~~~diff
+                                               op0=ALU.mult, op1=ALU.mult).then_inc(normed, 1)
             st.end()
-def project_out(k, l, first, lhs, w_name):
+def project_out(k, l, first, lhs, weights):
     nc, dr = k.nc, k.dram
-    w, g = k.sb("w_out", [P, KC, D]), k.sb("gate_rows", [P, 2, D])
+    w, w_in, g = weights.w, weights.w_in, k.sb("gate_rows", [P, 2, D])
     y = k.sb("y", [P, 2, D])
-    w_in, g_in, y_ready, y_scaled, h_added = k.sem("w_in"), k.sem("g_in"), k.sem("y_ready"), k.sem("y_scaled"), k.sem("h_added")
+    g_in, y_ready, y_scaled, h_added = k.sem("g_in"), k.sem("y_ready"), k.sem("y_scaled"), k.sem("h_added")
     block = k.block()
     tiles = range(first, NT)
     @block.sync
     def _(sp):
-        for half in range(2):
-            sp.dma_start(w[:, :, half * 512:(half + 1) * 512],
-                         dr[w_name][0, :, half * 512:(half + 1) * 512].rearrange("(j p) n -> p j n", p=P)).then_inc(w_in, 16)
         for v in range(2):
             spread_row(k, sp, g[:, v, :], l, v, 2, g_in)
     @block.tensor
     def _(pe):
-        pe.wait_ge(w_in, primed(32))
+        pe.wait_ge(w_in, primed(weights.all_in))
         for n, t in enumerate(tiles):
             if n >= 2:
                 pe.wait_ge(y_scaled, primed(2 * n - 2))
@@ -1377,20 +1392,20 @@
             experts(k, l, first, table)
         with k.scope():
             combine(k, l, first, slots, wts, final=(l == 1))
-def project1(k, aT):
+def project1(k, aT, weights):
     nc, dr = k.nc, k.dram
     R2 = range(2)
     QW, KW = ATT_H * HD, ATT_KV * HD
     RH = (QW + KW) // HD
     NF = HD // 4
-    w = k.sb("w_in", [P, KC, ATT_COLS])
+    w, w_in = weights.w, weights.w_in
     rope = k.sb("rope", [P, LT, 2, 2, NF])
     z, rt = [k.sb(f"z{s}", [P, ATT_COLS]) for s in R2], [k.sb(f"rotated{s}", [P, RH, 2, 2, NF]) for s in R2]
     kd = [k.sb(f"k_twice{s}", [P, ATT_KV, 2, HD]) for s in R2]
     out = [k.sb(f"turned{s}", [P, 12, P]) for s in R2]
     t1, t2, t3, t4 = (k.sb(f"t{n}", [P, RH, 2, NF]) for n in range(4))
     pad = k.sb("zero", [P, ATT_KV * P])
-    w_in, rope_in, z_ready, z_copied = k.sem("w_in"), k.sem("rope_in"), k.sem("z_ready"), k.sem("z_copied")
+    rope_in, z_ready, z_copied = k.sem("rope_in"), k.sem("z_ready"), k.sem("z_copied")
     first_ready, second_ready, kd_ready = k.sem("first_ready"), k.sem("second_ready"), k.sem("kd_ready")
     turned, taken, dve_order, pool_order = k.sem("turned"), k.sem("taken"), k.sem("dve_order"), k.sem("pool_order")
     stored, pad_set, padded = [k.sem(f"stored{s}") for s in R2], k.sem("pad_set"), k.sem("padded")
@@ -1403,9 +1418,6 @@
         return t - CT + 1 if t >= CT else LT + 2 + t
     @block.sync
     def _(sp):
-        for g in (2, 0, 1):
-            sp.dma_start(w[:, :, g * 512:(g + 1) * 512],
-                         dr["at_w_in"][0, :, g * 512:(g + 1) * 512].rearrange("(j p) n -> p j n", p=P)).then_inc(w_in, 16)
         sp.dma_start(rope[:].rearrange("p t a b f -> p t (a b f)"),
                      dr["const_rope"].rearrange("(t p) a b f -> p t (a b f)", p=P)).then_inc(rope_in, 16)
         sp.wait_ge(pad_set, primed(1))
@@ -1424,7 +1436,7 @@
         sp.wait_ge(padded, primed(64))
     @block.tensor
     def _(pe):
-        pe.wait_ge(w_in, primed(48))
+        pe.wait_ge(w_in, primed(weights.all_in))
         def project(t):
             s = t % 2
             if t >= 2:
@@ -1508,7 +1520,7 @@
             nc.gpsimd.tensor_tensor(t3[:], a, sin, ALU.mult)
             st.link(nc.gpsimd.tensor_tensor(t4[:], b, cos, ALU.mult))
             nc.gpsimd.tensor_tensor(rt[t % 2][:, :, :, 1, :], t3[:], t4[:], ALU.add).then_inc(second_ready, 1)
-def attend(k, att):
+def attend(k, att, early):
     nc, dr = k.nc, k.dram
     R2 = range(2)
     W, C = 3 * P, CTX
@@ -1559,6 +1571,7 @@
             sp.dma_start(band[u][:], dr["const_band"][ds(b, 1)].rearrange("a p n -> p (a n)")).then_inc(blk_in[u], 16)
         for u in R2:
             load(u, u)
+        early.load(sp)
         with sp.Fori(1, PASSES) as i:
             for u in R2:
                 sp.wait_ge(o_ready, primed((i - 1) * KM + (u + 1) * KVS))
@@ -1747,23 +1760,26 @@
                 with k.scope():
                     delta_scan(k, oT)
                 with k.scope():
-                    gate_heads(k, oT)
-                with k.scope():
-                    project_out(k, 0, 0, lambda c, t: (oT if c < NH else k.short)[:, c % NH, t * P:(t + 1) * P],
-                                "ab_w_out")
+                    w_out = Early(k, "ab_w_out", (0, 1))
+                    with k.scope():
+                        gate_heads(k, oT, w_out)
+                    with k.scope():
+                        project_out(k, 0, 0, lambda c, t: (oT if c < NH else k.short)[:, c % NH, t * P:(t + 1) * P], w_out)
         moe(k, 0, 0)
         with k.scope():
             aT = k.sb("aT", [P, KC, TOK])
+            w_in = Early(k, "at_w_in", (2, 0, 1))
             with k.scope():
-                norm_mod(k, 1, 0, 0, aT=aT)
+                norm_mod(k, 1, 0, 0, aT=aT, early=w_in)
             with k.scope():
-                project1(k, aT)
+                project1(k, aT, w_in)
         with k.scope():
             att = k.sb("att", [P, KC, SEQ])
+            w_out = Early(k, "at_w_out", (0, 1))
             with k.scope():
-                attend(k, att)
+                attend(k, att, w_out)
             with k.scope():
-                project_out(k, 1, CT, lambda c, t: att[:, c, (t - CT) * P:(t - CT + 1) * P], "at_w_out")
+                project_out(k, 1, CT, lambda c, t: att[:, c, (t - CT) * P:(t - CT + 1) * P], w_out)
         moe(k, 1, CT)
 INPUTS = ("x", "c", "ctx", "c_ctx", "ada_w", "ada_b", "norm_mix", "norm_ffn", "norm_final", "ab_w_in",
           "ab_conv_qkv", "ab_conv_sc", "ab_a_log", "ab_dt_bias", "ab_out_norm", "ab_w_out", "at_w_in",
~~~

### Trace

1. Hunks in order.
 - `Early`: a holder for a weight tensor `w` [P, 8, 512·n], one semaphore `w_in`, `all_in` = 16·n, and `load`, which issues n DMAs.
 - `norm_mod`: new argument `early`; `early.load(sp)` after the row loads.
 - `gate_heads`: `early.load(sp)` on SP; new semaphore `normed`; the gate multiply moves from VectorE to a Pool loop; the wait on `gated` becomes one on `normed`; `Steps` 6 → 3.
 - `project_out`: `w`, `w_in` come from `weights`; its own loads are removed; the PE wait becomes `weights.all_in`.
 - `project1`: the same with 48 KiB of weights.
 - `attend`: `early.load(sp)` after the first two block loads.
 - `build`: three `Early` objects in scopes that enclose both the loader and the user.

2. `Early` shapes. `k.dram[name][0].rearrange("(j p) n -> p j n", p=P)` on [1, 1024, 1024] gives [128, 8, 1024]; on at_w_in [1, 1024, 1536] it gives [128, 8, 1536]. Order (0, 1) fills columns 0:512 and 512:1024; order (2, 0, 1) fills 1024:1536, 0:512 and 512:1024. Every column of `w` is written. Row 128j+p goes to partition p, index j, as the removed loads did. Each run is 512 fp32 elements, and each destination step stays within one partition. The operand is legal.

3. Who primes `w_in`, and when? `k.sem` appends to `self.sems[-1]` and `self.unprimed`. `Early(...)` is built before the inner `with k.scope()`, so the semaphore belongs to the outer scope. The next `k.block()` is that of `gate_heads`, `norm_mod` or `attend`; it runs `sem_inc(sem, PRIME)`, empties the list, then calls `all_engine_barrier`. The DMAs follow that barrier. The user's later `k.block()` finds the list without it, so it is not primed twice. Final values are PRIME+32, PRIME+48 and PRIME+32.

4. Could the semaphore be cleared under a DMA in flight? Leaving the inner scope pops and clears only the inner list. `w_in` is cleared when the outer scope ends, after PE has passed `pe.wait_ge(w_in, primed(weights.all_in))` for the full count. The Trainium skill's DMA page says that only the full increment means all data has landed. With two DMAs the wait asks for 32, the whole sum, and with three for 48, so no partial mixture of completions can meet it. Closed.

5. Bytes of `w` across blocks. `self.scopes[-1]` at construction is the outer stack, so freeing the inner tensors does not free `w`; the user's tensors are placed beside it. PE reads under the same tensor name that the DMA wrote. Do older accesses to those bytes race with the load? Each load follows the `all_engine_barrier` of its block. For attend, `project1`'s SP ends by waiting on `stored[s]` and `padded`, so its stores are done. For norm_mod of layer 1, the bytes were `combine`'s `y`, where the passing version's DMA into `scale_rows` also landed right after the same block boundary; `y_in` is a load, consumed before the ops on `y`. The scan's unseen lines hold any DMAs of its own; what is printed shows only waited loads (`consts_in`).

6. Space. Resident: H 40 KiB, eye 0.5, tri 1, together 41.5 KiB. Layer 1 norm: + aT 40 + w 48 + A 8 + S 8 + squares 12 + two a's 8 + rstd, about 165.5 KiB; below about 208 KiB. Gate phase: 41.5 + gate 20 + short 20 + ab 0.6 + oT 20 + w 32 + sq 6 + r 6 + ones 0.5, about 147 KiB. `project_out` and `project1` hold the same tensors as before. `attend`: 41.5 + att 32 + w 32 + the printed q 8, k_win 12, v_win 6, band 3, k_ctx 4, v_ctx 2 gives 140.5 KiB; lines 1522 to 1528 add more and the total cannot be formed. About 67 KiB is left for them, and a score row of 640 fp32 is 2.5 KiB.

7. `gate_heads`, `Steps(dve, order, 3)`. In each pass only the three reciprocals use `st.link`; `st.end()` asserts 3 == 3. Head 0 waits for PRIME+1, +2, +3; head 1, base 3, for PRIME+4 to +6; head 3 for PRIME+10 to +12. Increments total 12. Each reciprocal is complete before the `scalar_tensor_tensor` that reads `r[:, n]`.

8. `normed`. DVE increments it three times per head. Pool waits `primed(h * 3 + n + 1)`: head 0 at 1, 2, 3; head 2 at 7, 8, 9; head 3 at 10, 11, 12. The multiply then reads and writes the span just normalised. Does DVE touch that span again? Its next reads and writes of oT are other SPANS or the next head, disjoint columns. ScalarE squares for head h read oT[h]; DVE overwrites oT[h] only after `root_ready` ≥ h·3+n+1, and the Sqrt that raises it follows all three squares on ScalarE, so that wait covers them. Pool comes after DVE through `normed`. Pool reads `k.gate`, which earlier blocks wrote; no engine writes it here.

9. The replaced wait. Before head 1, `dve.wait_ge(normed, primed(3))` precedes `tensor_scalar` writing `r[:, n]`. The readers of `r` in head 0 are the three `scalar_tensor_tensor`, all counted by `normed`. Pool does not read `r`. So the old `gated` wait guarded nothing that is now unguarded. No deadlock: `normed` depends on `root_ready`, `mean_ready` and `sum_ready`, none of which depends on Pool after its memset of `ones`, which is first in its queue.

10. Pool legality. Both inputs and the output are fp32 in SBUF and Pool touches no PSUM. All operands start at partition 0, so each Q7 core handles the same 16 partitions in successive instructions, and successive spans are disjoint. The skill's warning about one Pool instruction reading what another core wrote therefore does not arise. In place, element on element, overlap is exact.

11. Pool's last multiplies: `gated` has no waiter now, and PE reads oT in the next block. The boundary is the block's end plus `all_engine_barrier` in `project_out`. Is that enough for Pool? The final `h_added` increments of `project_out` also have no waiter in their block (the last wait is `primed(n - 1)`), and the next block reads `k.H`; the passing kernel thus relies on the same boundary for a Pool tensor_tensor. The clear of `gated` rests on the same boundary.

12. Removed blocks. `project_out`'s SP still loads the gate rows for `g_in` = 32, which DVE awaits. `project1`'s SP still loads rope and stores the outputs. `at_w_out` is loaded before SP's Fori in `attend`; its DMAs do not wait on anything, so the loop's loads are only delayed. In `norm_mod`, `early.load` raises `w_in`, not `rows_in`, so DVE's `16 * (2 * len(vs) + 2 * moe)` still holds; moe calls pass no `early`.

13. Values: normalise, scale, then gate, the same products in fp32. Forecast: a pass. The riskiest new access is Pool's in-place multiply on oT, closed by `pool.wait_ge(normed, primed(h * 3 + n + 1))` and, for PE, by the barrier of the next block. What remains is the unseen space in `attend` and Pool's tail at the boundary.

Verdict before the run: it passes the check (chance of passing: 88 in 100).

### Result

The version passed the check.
^^^^^^^^
» TASK DESCRIPTION
Repeat, without change, each line of the data above from the one that contains "Verdict before the" through the final line, counting both.

» ANSWER BOX
Verdict before the run: it passes the check (chance of passing: 88 in 100).

### Result

The version passed the check.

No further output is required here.